Prompt — Bring together every line in the data that includes "pair".

(Data items)
BEGIN

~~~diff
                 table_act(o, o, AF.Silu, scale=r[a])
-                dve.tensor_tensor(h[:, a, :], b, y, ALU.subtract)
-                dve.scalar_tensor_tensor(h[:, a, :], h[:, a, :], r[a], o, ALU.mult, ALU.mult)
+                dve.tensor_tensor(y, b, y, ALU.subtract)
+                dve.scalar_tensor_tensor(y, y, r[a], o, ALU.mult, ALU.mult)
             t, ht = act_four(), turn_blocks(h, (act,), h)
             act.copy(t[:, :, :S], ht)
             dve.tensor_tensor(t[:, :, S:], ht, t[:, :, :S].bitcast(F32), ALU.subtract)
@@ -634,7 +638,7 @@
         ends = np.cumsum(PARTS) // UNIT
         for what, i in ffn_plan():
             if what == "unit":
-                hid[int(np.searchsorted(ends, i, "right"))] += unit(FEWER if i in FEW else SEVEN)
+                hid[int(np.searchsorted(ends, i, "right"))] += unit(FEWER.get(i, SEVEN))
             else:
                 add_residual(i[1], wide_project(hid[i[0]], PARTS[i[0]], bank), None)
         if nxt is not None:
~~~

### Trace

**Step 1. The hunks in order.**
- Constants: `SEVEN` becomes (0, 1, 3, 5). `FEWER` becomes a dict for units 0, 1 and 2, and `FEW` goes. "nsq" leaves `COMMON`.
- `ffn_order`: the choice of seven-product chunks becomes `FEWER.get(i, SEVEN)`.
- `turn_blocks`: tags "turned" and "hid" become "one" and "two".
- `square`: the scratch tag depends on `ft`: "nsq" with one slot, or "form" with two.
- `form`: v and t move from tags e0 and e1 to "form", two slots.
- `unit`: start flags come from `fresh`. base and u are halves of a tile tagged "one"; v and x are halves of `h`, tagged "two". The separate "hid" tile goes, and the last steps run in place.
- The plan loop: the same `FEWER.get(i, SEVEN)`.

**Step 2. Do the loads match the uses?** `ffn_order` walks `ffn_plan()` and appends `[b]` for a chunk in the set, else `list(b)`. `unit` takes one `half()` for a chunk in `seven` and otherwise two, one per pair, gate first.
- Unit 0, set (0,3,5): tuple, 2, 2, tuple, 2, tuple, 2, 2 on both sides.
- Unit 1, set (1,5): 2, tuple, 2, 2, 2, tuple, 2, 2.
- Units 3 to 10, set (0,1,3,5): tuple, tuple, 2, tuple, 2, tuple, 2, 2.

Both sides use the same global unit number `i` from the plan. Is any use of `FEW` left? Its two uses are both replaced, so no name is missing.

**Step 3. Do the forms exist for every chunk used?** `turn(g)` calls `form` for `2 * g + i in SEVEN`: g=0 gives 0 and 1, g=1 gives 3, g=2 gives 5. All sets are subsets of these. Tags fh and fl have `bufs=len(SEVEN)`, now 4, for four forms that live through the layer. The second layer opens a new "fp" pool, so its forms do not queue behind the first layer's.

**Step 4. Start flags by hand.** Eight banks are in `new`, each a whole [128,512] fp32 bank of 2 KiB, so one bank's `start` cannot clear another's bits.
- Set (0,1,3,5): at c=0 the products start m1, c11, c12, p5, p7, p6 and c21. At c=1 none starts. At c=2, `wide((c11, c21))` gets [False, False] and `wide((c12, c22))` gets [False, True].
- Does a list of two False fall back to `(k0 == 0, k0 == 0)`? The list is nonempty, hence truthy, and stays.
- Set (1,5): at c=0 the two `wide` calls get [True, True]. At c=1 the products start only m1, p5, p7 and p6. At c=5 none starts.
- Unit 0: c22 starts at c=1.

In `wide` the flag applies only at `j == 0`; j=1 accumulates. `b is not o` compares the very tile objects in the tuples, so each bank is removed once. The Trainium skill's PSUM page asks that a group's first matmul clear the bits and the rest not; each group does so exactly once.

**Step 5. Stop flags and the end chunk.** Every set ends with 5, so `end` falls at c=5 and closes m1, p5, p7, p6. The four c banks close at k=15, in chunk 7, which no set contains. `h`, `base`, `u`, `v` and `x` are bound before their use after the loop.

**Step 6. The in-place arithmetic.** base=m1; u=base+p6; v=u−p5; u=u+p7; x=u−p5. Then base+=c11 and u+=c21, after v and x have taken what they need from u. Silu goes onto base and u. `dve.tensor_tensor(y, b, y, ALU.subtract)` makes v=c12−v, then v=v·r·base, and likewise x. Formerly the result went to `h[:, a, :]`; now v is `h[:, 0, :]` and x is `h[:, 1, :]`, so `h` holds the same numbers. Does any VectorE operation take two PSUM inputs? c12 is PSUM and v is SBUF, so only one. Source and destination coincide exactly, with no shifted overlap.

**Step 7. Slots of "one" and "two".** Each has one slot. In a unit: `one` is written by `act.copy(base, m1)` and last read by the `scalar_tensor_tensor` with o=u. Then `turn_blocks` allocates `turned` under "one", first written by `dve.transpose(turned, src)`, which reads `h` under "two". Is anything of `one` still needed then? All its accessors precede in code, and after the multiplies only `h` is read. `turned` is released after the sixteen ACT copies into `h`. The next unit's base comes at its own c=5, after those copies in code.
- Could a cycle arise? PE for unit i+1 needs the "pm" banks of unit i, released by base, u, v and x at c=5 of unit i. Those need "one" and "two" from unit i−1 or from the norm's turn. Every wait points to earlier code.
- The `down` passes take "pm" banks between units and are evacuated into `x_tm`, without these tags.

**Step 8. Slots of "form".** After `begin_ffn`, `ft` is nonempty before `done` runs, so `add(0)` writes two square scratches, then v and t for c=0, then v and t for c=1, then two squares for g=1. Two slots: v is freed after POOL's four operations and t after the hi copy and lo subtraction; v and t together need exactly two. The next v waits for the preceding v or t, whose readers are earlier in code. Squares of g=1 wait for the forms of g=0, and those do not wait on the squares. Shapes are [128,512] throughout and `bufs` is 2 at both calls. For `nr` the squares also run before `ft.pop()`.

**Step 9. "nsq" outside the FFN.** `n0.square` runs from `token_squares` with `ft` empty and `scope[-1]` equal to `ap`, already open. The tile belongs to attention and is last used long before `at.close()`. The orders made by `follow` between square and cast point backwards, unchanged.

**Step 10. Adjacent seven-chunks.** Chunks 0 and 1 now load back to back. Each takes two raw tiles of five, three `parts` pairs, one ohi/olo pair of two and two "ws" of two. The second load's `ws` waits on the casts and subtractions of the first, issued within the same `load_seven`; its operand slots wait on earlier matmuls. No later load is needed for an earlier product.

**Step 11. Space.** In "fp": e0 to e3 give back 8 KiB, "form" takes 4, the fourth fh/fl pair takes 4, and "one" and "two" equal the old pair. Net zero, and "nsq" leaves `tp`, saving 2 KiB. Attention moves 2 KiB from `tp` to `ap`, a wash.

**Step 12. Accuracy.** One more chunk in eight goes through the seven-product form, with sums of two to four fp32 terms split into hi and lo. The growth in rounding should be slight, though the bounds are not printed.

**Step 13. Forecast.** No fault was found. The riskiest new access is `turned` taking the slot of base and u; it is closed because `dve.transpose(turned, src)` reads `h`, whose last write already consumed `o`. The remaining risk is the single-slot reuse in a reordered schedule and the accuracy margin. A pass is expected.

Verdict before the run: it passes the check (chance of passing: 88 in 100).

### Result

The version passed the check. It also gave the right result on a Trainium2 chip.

END

Solution —
**Step 2. Do the loads match the uses?** `ffn_order` walks `ffn_plan()` and appends `[b]` for a chunk in the set, else `list(b)`. `unit` takes one `half()` for a chunk in `seven` and otherwise two, one per pair, gate first.
**Step 10. Adjacent seven-chunks.** Chunks 0 and 1 now load back to back. Each takes two raw tiles of five, three `parts` pairs, one ohi/olo pair of two and two "ws" of two. The second load's `ws` waits on the casts and subtractions of the first, issued within the same `load_seven`; its operand slots wait on earlier matmuls. No later load is needed for an earlier product.
**Step 11. Space.** In "fp": e0 to e3 give back 8 KiB, "form" takes 4, the fourth fh/fl pair takes 4, and "one" and "two" equal the old pair. Net zero, and "nsq" leaves `tp`, saving 2 KiB. Attention moves 2 KiB from `tp` to `ap`, a wash.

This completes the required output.